TASK OBJECTIVE:
Go through the lines below. Copy those with "flat".

DATA LISTING:
##########

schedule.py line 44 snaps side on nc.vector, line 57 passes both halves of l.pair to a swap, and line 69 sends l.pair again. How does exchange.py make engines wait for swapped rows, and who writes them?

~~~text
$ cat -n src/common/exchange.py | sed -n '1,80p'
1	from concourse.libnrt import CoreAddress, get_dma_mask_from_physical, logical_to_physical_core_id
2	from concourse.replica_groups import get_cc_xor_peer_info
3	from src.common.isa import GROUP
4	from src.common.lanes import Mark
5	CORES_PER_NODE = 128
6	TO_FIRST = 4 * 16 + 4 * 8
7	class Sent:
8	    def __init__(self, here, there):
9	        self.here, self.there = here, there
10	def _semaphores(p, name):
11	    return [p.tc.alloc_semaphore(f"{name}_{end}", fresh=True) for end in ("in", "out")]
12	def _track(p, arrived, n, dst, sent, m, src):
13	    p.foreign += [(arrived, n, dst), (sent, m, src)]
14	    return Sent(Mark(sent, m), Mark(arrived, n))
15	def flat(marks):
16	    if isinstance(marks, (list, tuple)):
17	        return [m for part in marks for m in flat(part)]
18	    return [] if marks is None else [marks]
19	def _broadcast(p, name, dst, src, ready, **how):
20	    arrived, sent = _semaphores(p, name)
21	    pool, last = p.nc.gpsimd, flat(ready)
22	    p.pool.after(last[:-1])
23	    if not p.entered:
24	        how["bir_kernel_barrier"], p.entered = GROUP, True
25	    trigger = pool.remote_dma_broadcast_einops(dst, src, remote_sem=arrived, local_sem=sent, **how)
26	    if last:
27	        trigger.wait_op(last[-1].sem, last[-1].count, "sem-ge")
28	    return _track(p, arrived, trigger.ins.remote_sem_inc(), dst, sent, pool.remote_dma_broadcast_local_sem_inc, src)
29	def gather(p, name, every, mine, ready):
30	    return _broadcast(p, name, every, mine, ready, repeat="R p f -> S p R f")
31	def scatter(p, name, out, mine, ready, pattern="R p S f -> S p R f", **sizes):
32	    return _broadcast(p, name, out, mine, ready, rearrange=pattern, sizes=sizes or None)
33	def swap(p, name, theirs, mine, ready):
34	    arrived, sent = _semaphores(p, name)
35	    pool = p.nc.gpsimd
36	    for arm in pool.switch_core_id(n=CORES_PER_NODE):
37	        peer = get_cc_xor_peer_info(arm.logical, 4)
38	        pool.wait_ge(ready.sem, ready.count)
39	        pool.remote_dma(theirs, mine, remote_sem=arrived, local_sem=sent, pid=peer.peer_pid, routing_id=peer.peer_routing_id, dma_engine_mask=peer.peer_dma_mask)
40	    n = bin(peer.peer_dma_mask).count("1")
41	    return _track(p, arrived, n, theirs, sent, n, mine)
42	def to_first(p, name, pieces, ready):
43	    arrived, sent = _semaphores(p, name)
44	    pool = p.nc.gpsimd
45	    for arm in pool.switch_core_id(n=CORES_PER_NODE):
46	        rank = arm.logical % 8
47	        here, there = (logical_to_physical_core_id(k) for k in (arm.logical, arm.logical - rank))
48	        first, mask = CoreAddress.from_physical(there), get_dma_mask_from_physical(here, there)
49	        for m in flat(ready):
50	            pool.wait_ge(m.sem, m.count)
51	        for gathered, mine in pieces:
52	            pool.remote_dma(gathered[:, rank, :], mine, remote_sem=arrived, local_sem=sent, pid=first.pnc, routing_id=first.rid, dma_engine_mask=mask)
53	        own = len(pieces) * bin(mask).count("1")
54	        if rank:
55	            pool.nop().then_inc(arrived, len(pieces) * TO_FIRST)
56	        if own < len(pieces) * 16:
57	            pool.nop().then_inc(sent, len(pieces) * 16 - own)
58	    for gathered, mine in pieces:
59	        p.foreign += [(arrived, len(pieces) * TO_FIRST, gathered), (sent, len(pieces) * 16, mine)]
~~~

##########

PROBLEM SOLUTION:
15	def flat(marks):
17	        return [m for part in marks for m in flat(part)]
21	    pool, last = p.nc.gpsimd, flat(ready)
49	        for m in flat(ready):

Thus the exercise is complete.